== DATA RECORDS ==
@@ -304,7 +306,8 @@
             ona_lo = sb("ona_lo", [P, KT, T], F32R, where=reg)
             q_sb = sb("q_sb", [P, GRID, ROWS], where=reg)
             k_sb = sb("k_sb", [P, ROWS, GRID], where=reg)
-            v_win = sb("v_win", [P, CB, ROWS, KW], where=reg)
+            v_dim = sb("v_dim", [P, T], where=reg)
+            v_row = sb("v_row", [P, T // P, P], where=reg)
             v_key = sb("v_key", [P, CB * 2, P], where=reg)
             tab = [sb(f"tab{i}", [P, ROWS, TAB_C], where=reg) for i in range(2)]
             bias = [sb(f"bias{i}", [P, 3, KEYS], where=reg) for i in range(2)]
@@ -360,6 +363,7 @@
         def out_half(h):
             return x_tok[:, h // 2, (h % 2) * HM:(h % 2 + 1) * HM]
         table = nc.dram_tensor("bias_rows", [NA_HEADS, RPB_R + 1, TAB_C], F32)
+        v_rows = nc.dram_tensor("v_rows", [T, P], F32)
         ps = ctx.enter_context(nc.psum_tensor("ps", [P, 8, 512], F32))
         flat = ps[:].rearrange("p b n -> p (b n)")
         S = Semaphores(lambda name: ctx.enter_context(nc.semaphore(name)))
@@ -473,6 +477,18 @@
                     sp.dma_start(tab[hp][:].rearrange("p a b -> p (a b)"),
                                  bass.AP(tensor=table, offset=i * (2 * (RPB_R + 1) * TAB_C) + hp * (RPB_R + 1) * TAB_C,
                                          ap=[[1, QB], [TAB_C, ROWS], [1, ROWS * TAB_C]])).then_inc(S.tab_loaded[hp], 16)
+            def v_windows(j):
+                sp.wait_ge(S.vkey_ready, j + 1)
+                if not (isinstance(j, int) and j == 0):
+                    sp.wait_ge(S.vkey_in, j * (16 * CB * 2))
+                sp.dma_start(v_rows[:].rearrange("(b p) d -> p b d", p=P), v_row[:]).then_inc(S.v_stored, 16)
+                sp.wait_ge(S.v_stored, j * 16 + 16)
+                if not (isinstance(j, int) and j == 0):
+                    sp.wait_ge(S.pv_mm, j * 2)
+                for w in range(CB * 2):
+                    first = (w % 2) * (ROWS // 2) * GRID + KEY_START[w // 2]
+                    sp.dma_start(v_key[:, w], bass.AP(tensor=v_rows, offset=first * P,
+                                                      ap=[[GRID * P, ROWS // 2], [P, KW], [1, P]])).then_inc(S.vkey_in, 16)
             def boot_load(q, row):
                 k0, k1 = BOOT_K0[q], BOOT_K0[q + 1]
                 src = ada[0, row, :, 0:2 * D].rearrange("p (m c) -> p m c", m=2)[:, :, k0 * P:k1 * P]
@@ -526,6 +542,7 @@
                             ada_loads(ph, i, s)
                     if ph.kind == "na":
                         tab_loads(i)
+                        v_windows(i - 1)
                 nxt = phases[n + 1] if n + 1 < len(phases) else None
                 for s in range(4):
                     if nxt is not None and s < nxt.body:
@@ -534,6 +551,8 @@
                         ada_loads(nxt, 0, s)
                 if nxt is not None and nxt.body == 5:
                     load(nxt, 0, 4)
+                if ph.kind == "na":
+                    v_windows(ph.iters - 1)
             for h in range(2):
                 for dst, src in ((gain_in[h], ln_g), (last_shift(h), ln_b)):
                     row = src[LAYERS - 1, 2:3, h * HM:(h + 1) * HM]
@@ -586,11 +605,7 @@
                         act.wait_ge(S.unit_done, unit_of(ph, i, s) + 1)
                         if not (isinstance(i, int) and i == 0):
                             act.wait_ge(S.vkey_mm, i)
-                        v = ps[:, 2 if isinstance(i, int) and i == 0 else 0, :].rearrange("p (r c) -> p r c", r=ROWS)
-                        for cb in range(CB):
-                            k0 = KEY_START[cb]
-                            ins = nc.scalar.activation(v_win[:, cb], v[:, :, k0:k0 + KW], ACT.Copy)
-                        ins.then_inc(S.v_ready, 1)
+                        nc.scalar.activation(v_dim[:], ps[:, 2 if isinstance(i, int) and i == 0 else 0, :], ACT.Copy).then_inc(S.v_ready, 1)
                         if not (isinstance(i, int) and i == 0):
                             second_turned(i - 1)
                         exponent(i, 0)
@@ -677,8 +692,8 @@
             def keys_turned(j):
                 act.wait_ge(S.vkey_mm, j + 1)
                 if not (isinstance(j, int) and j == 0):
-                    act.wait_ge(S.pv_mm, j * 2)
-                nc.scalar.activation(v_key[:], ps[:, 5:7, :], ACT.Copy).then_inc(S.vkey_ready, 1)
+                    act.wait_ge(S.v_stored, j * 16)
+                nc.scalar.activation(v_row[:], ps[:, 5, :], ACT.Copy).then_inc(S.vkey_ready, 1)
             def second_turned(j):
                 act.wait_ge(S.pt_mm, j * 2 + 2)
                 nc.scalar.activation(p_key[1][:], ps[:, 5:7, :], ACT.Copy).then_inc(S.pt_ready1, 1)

== EXERCISE BRIEF ==
Working from the entries above, filter out every line that lacks "rearrange" and copy what remains.

== SOLUTION TO THIS PROBLEM ==
         flat = ps[:].rearrange("p b n -> p (b n)")
                     sp.dma_start(tab[hp][:].rearrange("p a b -> p (a b)"),
+                sp.dma_start(v_rows[:].rearrange("(b p) d -> p b d", p=P), v_row[:]).then_inc(S.v_stored, 16)
                 src = ada[0, row, :, 0:2 * D].rearrange("p (m c) -> p m c", m=2)[:, :, k0 * P:k1 * P]
-                        v = ps[:, 2 if isinstance(i, int) and i == 0 else 0, :].rearrange("p (r c) -> p r c", r=ROWS)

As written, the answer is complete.